**REQUIREMENT:**
In the entries that follow, the lines from the one with "- FoldTiles: five" through the one with "for j=0..2 moves" are the ones to write out, exactly and with both ends included. Nothing else should appear.

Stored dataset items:
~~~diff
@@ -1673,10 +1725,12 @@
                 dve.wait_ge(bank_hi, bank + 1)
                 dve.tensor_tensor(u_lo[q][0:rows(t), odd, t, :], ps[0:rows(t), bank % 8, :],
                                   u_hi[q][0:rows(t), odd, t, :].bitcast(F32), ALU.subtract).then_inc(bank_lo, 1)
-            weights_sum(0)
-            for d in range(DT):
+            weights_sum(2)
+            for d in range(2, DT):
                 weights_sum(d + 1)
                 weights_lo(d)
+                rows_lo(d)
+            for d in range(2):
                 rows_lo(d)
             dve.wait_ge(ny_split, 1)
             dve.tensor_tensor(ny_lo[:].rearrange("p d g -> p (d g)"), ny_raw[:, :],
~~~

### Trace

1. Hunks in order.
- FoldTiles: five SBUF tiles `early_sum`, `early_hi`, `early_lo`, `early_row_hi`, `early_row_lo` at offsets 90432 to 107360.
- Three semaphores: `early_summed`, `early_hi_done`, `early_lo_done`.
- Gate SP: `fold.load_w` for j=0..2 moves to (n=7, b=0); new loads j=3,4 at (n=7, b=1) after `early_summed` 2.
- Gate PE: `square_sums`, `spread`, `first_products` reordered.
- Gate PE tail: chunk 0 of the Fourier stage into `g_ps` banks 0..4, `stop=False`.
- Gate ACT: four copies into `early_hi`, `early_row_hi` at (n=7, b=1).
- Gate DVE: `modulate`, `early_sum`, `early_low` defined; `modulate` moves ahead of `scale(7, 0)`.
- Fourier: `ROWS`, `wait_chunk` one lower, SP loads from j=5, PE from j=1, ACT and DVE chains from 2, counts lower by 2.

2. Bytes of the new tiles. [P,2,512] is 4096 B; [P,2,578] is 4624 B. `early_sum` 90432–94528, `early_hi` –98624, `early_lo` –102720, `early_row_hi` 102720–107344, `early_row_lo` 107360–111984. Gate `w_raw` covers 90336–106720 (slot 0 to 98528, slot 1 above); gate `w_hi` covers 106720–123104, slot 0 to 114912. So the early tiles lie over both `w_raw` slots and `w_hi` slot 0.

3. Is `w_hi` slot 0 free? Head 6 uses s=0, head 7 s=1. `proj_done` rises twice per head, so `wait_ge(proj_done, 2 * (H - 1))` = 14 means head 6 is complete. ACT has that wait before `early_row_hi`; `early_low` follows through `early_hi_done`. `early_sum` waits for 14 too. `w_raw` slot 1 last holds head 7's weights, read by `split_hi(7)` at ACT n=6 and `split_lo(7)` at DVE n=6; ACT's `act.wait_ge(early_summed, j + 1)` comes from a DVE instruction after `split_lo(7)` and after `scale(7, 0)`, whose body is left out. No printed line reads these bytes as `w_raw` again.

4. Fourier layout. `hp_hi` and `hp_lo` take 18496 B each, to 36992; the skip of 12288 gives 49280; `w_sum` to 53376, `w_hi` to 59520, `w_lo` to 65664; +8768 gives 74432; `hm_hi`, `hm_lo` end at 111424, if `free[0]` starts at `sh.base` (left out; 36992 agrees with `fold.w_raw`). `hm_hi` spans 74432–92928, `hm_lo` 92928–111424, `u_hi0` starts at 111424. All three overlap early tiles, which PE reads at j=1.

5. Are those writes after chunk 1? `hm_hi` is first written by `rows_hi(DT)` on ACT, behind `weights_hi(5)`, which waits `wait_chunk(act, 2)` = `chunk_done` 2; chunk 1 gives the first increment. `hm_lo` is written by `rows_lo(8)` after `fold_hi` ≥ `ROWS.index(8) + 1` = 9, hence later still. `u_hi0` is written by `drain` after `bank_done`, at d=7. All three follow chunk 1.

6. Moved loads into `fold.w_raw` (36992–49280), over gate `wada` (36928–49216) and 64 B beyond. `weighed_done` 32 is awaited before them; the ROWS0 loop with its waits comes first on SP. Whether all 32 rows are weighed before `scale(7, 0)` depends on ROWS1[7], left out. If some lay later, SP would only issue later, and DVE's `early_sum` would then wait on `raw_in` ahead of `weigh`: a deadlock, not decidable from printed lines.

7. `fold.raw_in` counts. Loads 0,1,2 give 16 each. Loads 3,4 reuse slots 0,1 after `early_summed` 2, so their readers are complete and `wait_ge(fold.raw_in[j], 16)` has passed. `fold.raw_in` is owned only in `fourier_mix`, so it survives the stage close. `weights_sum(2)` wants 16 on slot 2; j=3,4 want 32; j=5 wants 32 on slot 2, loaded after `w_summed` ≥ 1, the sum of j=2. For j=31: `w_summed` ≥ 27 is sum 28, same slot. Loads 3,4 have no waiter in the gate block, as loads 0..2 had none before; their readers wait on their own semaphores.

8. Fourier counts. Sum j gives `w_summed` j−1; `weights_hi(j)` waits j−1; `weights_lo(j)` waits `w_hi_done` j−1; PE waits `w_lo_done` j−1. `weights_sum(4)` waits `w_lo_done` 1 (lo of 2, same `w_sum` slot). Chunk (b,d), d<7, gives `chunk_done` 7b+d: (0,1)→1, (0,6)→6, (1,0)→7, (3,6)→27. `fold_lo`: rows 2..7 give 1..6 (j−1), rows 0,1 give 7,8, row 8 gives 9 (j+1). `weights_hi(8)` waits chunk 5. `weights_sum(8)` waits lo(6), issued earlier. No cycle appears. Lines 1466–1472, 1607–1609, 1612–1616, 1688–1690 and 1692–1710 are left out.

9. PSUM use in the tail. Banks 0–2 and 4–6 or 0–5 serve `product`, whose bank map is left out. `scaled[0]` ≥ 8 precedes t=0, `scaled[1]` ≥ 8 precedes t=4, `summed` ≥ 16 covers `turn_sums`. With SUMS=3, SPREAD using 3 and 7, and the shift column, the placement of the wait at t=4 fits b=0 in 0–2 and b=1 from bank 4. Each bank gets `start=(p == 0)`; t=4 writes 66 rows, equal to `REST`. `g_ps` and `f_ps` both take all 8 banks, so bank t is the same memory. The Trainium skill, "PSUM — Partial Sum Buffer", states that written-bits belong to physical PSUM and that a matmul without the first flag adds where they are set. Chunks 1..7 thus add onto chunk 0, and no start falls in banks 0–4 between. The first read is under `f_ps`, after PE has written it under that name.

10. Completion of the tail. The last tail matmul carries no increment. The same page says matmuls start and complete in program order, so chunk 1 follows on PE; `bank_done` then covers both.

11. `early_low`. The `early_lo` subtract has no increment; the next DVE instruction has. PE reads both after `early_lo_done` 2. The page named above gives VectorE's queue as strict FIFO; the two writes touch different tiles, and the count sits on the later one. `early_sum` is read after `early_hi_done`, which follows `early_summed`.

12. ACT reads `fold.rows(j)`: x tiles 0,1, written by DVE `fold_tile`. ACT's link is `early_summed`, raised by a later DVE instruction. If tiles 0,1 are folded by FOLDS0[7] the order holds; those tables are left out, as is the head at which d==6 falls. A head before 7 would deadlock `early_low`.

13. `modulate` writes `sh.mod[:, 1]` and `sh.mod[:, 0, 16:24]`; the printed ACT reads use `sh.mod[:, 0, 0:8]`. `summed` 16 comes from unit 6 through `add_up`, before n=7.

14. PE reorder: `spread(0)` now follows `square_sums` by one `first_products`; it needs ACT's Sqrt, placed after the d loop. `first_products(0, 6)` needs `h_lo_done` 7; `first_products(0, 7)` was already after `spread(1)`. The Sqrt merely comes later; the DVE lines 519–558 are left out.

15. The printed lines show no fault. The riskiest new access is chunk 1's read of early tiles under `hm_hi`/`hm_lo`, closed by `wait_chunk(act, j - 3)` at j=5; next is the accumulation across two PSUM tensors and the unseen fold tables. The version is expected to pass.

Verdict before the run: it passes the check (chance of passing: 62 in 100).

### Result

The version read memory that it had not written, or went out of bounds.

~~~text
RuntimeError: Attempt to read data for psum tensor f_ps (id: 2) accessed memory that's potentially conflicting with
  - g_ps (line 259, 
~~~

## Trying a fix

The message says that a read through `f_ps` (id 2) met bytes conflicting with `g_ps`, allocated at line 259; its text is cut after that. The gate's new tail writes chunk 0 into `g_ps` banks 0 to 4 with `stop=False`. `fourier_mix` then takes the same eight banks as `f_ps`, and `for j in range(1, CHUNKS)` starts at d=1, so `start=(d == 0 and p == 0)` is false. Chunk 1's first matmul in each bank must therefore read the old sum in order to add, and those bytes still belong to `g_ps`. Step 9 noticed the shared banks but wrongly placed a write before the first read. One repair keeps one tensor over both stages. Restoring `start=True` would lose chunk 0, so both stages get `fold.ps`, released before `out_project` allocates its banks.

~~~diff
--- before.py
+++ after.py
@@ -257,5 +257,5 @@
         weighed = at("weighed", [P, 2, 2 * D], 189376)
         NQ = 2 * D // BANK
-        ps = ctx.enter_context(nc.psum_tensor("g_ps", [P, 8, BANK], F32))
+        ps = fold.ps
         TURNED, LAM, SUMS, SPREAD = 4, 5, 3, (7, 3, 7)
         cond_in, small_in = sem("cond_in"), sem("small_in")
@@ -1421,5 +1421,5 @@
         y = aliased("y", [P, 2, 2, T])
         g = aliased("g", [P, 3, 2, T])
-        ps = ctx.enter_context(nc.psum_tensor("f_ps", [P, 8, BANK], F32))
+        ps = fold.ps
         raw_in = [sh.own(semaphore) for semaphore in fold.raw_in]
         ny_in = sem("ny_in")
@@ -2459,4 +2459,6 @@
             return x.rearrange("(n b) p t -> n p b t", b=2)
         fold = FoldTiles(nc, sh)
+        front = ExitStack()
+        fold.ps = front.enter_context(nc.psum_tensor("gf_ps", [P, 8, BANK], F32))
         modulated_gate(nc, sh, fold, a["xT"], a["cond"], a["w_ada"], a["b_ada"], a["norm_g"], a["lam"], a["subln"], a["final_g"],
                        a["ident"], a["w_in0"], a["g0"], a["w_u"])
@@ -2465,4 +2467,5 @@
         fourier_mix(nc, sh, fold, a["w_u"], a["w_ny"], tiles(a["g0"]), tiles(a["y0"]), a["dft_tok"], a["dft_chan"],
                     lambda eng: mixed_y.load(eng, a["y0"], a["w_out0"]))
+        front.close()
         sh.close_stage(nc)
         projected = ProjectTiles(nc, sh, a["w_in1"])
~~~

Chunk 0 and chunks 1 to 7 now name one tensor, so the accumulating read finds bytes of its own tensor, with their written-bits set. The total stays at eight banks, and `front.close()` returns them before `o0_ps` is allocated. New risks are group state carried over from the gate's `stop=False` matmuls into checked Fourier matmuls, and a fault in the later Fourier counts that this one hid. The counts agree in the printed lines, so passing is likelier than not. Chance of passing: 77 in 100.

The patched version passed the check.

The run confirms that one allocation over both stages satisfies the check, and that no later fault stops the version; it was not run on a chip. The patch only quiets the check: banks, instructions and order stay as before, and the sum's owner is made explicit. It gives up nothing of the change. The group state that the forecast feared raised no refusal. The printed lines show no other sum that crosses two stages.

**COMPLETED EXERCISE:**
- FoldTiles: five SBUF tiles `early_sum`, `early_hi`, `early_lo`, `early_row_hi`, `early_row_lo` at offsets 90432 to 107360.
- Three semaphores: `early_summed`, `early_hi_done`, `early_lo_done`.
- Gate SP: `fold.load_w` for j=0..2 moves to (n=7, b=0); new loads j=3,4 at (n=7, b=1) after `early_summed` 2.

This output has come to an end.